Excerpted data
+--

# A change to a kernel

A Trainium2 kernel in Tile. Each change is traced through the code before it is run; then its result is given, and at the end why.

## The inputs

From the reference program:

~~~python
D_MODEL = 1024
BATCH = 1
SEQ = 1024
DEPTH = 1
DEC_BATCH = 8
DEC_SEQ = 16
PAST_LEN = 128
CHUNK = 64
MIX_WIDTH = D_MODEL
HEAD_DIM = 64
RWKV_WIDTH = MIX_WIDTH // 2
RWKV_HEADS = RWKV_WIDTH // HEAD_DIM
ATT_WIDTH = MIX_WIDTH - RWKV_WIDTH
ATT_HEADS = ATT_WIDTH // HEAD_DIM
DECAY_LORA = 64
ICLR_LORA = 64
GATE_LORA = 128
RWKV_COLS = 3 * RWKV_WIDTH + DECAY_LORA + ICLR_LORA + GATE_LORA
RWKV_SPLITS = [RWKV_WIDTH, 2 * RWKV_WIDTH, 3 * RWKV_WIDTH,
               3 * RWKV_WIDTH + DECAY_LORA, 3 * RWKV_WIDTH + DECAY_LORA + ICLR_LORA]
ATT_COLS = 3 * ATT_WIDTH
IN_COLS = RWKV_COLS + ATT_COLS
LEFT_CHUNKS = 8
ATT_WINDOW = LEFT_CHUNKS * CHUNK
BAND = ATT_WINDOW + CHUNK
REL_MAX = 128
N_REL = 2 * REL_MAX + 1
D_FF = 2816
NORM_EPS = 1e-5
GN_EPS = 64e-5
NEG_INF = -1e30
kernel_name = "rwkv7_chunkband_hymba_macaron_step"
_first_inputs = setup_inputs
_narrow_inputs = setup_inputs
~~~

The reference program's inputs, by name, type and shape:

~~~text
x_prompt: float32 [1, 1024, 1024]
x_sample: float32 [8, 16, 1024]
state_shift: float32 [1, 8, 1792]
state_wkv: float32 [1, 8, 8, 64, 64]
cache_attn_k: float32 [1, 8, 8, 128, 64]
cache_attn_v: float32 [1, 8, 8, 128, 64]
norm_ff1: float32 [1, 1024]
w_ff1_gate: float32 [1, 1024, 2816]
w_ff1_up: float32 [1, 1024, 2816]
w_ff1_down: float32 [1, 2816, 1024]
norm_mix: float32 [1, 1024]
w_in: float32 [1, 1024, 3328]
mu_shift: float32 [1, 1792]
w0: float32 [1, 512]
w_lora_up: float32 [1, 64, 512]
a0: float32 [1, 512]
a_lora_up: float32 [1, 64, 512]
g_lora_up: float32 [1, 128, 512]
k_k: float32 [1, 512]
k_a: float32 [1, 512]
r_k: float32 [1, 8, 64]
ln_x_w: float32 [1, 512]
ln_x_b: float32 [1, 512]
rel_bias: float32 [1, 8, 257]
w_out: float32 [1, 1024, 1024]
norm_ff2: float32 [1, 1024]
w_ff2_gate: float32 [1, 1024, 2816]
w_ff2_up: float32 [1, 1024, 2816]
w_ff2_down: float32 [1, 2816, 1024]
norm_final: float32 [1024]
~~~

+--

Problem statement
Your answer must consist solely of the lines above between the line holding "HEAD_DIM = 64" and the line holding "w_ff1_up: float32 [1, 1024, 2816]", inclusive, copied exactly.

Result of this task
HEAD_DIM = 64
RWKV_WIDTH = MIX_WIDTH // 2
RWKV_HEADS = RWKV_WIDTH // HEAD_DIM
ATT_WIDTH = MIX_WIDTH - RWKV_WIDTH
ATT_HEADS = ATT_WIDTH // HEAD_DIM
DECAY_LORA = 64
ICLR_LORA = 64
GATE_LORA = 128
RWKV_COLS = 3 * RWKV_WIDTH + DECAY_LORA + ICLR_LORA + GATE_LORA
RWKV_SPLITS = [RWKV_WIDTH, 2 * RWKV_WIDTH, 3 * RWKV_WIDTH,
               3 * RWKV_WIDTH + DECAY_LORA, 3 * RWKV_WIDTH + DECAY_LORA + ICLR_LORA]
ATT_COLS = 3 * ATT_WIDTH
IN_COLS = RWKV_COLS + ATT_COLS
LEFT_CHUNKS = 8
ATT_WINDOW = LEFT_CHUNKS * CHUNK
BAND = ATT_WINDOW + CHUNK
REL_MAX = 128
N_REL = 2 * REL_MAX + 1
D_FF = 2816
NORM_EPS = 1e-5
GN_EPS = 64e-5
NEG_INF = -1e30
kernel_name = "rwkv7_chunkband_hymba_macaron_step"
_first_inputs = setup_inputs
_narrow_inputs = setup_inputs
~~~

The reference program's inputs, by name, type and shape:

~~~text
x_prompt: float32 [1, 1024, 1024]
x_sample: float32 [8, 16, 1024]
state_shift: float32 [1, 8, 1792]
state_wkv: float32 [1, 8, 8, 64, 64]
cache_attn_k: float32 [1, 8, 8, 128, 64]
cache_attn_v: float32 [1, 8, 8, 128, 64]
norm_ff1: float32 [1, 1024]
w_ff1_gate: float32 [1, 1024, 2816]
w_ff1_up: float32 [1, 1024, 2816]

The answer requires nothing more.